Task details – Count the lines below in which "slots" appears, then give that number by itself.

Items from a dataset –
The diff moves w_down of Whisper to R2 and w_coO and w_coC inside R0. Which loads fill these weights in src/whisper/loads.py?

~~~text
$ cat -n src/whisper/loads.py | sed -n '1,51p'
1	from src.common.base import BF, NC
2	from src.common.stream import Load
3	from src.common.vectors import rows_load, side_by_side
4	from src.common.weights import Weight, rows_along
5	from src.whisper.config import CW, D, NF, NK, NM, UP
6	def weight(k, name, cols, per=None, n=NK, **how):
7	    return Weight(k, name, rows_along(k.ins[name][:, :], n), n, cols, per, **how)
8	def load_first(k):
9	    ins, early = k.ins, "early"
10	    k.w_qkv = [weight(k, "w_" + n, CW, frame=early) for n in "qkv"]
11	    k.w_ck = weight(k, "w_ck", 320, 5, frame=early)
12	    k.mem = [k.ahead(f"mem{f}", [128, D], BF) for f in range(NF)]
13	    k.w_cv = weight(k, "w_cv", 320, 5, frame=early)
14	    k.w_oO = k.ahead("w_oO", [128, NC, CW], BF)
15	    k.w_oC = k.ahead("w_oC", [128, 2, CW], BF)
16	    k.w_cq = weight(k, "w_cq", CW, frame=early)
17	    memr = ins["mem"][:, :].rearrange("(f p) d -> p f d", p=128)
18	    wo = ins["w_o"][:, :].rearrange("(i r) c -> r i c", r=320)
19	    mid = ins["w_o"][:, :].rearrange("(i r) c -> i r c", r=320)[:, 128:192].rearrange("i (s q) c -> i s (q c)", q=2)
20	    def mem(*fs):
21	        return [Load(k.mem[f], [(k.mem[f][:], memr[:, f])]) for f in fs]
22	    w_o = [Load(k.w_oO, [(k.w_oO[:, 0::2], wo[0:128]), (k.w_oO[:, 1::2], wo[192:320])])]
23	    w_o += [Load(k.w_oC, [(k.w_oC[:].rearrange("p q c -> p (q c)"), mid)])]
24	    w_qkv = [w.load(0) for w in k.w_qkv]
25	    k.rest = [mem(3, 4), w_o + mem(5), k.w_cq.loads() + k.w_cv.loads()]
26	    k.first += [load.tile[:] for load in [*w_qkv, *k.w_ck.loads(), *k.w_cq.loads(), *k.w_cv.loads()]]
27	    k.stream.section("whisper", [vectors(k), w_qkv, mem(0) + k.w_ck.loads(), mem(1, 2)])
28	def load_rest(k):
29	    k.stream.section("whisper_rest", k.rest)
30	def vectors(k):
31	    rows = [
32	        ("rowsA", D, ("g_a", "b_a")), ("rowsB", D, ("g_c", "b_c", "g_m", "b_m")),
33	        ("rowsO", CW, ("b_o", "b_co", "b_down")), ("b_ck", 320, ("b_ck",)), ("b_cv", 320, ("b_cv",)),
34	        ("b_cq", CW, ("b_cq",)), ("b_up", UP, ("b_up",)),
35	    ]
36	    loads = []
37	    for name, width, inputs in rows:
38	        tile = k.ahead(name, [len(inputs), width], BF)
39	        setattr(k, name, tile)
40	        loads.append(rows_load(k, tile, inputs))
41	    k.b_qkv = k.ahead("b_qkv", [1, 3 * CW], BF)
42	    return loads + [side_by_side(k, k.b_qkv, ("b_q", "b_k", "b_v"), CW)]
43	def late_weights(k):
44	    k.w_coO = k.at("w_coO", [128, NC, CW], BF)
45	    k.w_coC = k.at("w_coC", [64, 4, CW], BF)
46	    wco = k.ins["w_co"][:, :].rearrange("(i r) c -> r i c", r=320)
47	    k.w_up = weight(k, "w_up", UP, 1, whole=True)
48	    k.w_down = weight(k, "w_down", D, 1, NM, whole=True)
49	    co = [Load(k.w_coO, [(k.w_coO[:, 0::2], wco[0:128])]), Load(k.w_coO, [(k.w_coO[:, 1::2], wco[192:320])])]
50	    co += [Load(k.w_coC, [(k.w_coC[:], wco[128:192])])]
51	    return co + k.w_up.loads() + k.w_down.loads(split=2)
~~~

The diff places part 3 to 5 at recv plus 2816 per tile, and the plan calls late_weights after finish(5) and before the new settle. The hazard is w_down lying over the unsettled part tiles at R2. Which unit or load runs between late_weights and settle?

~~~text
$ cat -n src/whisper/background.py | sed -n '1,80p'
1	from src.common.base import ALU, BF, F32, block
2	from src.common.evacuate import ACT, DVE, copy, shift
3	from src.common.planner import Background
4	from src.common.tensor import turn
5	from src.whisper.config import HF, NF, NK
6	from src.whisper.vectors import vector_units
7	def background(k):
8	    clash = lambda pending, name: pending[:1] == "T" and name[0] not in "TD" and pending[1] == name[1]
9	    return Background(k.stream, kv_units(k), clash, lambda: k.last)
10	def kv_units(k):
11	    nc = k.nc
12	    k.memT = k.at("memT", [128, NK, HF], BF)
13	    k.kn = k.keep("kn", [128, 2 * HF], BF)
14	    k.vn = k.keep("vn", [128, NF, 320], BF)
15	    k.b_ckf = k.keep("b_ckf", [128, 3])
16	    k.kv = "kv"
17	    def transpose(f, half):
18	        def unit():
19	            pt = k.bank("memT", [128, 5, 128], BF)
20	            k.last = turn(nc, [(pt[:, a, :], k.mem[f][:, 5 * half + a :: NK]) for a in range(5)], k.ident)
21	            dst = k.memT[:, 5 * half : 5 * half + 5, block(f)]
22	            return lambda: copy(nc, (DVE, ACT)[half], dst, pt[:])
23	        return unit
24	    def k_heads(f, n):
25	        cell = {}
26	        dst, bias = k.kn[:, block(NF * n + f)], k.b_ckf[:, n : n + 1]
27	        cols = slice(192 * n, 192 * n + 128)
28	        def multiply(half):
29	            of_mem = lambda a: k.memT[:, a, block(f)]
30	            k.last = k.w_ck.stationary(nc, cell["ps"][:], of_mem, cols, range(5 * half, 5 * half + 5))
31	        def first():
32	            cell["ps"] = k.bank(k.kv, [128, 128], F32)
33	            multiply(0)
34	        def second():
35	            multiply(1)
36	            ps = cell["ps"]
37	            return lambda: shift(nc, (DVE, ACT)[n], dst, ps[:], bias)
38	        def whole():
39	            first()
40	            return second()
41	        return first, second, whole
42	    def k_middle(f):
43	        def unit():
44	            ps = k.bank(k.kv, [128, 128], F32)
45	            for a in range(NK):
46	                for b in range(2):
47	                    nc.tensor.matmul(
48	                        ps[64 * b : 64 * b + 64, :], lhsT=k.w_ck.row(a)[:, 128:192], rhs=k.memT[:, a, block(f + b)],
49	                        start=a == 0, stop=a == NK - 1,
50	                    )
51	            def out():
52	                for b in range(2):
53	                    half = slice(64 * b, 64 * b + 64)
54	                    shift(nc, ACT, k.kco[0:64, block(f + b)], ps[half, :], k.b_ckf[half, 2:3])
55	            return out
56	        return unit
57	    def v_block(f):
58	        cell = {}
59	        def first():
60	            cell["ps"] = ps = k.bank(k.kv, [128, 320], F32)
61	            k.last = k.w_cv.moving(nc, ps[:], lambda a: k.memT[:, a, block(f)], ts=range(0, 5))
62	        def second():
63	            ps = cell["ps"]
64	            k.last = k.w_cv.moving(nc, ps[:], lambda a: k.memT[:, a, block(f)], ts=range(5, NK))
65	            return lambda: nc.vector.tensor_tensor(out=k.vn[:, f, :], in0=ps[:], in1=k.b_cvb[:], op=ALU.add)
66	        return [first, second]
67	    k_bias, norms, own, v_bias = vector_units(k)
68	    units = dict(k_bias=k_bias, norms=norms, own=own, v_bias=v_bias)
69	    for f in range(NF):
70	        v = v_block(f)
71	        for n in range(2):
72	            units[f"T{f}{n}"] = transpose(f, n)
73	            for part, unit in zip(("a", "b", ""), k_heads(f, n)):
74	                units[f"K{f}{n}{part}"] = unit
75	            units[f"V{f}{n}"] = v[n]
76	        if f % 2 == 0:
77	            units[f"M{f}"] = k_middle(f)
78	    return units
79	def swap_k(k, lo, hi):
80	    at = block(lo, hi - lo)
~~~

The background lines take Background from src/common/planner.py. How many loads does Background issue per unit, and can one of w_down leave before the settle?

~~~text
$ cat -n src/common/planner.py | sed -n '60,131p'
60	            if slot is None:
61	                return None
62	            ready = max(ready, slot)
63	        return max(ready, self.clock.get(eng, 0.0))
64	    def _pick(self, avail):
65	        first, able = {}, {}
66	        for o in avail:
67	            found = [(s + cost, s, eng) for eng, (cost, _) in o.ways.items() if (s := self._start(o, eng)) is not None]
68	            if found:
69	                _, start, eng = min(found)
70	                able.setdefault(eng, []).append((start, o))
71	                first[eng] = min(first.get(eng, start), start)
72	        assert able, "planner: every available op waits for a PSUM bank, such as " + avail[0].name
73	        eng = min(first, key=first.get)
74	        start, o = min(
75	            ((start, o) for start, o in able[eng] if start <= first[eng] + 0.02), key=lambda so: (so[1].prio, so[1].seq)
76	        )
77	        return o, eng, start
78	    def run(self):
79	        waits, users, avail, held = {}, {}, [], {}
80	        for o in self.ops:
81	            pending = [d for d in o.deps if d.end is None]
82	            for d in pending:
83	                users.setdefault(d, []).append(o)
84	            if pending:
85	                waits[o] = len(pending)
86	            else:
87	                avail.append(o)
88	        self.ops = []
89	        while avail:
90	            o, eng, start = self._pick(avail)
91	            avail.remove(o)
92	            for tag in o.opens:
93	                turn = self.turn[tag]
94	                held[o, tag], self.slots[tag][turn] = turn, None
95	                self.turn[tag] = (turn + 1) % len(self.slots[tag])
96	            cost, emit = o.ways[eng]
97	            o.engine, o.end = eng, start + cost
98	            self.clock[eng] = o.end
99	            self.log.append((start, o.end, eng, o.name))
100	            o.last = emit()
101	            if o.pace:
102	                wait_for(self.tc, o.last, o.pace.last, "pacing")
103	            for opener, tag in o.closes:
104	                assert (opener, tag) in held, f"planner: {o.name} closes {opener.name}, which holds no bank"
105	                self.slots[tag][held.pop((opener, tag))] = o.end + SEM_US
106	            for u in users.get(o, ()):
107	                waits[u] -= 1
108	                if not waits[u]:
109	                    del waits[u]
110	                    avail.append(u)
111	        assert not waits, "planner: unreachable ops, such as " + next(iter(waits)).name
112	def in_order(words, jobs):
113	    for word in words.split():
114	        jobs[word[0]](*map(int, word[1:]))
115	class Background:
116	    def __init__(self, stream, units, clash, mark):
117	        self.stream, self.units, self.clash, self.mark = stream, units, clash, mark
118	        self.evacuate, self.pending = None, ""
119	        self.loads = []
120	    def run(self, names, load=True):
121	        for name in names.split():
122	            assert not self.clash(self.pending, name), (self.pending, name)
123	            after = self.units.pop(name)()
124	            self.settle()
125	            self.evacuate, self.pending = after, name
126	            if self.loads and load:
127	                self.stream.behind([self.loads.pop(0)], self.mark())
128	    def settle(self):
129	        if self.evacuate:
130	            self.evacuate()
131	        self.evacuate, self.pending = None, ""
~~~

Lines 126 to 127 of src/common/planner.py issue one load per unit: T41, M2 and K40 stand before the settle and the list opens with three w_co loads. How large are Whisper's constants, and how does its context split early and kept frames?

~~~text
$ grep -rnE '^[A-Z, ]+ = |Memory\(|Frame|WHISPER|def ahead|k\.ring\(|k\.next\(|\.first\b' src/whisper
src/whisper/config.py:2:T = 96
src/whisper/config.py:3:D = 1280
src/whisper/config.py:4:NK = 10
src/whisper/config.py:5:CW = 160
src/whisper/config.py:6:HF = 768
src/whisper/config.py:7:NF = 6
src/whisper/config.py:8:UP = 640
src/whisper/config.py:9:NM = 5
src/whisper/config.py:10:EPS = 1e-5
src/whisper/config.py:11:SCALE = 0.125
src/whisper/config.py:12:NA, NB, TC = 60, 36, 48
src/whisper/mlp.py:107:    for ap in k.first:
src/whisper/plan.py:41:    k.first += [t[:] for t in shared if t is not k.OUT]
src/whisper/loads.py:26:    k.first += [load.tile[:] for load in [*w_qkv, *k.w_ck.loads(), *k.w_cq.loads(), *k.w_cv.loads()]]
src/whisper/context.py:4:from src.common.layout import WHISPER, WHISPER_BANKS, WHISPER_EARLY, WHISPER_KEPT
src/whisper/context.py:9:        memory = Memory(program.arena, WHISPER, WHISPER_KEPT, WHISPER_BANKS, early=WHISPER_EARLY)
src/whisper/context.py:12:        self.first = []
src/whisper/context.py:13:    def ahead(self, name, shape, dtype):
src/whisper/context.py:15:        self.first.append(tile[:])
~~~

Result – 3